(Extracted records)

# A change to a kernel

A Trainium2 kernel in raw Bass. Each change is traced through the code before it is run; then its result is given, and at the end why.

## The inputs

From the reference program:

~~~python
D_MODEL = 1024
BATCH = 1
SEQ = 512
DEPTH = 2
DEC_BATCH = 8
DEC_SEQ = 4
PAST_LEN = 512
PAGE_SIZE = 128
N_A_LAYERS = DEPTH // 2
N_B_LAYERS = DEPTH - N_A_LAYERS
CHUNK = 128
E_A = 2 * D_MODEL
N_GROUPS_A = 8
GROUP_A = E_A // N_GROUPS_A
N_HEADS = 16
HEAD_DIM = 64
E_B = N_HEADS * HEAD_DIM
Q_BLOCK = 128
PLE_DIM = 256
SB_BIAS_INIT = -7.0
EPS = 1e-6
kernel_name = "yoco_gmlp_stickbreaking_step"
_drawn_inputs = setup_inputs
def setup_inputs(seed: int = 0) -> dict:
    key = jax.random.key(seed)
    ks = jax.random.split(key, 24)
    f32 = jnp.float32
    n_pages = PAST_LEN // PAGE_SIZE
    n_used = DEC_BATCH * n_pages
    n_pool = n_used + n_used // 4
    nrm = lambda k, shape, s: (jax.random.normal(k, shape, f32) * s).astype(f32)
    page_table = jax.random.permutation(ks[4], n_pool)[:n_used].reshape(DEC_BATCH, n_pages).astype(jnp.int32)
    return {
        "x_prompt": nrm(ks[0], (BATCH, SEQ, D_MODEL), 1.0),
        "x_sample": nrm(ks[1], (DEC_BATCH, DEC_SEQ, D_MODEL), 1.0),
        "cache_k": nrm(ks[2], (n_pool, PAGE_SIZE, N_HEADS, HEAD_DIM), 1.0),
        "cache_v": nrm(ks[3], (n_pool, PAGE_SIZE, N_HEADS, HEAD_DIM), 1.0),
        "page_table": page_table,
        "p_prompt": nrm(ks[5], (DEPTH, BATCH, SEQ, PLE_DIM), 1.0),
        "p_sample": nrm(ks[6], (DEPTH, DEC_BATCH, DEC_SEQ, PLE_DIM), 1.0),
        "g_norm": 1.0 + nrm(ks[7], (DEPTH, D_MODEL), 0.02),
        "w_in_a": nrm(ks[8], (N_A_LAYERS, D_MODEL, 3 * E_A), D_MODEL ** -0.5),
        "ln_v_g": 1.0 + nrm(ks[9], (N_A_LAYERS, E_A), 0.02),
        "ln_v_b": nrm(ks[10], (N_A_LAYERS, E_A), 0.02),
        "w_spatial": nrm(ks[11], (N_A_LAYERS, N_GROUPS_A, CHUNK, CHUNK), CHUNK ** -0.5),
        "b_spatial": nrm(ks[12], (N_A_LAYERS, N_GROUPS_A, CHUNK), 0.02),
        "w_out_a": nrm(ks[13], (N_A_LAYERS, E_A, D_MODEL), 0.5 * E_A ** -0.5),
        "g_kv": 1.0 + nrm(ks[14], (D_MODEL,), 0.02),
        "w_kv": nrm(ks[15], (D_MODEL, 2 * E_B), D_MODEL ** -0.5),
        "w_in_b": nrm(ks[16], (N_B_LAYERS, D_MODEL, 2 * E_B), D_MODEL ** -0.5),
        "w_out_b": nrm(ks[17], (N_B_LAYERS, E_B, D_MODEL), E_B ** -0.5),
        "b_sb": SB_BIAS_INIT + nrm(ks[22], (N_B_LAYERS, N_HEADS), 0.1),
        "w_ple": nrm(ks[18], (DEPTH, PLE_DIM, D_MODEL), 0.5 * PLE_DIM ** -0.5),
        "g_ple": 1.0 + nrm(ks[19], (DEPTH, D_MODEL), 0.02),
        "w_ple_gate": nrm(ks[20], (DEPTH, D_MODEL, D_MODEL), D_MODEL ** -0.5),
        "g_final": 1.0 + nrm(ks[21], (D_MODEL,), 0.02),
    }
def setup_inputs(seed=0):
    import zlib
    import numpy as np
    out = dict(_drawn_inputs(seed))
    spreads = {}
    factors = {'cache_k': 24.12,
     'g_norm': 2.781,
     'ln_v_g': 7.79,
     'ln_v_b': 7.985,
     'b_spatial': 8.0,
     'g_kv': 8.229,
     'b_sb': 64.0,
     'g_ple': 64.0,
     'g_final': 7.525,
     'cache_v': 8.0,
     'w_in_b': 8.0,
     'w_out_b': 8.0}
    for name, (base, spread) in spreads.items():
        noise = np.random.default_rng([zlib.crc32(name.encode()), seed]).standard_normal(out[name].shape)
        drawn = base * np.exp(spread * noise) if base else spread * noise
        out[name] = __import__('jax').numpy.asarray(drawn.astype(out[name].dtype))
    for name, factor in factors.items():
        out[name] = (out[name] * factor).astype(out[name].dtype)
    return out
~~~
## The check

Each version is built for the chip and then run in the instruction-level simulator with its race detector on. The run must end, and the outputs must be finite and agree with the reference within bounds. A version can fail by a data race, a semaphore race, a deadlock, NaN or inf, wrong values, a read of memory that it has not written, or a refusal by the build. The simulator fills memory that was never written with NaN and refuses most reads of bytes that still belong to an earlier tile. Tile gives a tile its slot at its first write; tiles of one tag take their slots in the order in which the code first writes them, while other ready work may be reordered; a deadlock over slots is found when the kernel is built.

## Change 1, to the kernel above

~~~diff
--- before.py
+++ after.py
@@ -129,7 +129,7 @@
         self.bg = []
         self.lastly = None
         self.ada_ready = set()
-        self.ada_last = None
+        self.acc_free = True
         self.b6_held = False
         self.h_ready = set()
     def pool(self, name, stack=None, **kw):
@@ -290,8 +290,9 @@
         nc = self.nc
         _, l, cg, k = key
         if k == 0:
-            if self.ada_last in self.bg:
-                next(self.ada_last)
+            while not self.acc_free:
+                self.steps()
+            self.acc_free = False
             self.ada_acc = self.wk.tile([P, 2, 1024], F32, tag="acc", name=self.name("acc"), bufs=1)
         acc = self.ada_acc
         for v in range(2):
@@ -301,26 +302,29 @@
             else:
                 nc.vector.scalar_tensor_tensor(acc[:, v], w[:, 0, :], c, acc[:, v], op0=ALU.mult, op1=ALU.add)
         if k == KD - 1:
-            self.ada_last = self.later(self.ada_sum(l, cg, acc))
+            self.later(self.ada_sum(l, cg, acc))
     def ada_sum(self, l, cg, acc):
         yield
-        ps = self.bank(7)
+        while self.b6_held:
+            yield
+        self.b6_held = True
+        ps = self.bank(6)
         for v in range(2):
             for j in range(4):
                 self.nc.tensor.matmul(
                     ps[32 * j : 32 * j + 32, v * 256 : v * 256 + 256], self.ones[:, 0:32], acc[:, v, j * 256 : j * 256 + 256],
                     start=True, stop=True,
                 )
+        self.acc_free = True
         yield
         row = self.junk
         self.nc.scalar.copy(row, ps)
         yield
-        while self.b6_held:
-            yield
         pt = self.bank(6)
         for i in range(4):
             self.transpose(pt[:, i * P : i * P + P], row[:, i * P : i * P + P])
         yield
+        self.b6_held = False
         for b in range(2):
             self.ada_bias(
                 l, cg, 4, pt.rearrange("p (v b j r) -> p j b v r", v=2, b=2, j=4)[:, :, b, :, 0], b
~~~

ACTIVITY: Beginning with the line that has "cg, k = key" and ending with the line that has "acc = self.ada_acc", set down the lines above exactly and include no others.

RESPONSE BELOW:
         _, l, cg, k = key
         if k == 0:
-            if self.ada_last in self.bg:
-                next(self.ada_last)
+            while not self.acc_free:
+                self.steps()
+            self.acc_free = False
             self.ada_acc = self.wk.tile([P, 2, 1024], F32, tag="acc", name=self.name("acc"), bufs=1)
         acc = self.ada_acc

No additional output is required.